Given data:
Segment Open

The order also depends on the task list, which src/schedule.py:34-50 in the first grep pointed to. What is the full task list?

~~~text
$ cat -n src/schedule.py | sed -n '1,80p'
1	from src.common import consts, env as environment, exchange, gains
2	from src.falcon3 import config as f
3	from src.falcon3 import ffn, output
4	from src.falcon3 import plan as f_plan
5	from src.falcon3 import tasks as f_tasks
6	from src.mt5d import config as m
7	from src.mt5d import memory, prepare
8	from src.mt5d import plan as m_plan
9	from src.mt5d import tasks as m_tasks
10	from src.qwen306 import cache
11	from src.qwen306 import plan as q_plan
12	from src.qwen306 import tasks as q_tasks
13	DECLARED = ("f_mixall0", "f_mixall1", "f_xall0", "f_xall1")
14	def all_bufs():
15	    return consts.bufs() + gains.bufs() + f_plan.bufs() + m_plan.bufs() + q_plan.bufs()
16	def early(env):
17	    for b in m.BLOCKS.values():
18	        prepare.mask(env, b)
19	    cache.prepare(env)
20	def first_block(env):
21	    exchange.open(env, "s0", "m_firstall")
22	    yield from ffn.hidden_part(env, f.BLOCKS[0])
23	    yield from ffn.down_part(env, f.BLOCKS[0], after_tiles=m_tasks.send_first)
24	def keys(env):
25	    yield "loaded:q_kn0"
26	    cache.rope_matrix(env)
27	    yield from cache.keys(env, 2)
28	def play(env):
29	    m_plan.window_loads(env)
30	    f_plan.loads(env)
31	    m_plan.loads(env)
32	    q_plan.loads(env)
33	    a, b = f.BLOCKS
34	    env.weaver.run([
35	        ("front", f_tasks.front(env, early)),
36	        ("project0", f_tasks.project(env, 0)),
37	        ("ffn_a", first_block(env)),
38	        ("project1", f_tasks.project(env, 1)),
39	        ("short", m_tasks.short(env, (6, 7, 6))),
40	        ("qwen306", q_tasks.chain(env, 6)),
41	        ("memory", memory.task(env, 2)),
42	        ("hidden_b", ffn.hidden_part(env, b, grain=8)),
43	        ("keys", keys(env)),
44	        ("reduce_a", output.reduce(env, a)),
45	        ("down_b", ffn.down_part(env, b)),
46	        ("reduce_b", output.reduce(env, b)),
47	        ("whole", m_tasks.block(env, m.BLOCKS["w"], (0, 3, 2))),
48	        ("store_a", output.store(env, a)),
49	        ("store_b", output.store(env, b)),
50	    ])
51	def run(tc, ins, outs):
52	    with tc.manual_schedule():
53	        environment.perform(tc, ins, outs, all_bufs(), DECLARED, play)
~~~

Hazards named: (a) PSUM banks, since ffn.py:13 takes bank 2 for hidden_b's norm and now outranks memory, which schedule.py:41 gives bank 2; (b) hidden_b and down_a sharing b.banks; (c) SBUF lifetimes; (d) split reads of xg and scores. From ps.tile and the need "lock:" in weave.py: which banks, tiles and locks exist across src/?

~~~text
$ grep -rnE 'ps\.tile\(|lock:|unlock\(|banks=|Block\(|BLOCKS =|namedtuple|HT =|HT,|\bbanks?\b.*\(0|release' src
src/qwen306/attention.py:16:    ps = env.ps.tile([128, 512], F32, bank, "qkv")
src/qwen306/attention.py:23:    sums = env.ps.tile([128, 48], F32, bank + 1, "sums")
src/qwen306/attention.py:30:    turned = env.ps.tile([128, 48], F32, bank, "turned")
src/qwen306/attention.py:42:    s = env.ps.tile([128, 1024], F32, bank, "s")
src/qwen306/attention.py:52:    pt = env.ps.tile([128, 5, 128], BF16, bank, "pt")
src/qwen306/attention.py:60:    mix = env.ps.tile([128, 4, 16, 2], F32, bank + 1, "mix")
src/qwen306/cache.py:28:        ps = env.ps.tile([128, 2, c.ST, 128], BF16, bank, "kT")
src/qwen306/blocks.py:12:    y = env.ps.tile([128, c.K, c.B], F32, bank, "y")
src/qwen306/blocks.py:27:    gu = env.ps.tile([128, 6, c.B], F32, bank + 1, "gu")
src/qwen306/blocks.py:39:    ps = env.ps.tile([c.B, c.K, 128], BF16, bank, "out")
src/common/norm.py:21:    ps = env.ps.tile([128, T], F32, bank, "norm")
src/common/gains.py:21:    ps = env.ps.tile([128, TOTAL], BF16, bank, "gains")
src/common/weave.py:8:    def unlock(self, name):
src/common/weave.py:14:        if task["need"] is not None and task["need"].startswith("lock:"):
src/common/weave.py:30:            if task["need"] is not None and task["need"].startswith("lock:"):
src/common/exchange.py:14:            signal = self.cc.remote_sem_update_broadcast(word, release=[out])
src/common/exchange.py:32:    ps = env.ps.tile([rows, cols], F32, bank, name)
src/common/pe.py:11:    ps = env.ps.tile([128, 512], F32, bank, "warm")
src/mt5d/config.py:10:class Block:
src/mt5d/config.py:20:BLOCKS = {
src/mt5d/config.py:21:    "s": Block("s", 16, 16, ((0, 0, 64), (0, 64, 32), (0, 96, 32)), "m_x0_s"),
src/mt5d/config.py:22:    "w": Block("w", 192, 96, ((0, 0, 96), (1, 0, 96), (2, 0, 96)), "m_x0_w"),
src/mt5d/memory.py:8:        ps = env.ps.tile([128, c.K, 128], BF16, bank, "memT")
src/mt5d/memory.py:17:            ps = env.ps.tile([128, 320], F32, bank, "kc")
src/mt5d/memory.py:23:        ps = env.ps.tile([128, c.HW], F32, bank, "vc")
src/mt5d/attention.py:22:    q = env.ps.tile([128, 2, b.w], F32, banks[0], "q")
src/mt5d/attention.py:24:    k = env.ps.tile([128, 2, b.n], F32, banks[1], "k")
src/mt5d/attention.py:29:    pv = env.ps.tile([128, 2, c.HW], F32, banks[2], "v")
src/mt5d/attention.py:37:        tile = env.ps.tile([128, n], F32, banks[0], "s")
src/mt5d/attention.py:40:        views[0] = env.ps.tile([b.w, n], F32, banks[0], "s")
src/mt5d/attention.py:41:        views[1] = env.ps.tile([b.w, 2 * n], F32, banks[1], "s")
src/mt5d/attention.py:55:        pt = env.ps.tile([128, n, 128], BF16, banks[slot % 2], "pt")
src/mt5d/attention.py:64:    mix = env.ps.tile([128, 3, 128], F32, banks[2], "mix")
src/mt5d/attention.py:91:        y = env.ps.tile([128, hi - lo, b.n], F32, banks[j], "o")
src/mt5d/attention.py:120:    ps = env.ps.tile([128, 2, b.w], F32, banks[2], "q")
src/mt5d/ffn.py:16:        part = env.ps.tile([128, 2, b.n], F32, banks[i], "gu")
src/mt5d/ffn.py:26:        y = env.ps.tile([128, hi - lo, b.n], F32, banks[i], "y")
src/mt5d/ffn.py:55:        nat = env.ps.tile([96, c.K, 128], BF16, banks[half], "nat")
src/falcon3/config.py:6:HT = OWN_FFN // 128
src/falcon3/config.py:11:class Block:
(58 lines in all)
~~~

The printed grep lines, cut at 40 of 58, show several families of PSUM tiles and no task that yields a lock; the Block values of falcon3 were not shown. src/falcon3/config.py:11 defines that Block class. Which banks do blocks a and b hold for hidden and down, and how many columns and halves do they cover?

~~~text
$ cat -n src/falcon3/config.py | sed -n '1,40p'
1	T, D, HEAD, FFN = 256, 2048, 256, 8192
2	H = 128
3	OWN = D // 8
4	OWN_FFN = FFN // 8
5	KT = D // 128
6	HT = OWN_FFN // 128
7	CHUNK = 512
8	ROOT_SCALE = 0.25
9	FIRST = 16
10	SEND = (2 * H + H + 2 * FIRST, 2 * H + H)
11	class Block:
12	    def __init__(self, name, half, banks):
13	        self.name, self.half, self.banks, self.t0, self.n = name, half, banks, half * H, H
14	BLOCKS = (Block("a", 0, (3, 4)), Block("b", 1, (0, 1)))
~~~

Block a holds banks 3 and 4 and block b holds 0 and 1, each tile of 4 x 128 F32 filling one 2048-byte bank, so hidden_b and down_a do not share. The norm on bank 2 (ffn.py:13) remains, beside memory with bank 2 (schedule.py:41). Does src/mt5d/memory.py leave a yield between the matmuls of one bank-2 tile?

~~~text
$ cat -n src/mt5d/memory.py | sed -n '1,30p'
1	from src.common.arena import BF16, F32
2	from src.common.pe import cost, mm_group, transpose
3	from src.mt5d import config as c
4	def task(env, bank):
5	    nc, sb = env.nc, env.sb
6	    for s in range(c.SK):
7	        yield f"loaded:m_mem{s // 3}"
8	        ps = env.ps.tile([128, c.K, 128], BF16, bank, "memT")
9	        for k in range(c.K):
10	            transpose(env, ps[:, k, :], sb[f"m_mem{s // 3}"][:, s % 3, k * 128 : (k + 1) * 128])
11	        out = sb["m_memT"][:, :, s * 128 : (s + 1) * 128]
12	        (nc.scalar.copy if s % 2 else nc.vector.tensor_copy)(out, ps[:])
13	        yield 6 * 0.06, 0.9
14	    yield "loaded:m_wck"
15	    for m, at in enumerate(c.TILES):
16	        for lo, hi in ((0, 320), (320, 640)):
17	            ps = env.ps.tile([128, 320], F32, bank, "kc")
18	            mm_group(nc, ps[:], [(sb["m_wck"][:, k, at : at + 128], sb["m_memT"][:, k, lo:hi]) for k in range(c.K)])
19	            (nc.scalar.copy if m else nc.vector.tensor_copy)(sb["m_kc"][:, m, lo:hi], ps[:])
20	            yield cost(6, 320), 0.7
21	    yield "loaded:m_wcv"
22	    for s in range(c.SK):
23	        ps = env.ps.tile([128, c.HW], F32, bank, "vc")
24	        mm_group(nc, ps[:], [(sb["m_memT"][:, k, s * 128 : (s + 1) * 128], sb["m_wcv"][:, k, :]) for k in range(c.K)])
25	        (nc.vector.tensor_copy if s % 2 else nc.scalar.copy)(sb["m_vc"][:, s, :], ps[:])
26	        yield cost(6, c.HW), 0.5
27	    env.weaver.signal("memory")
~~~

Segment Closed

Report only how many lines in the entries above contain the string "release".

Answer box:
2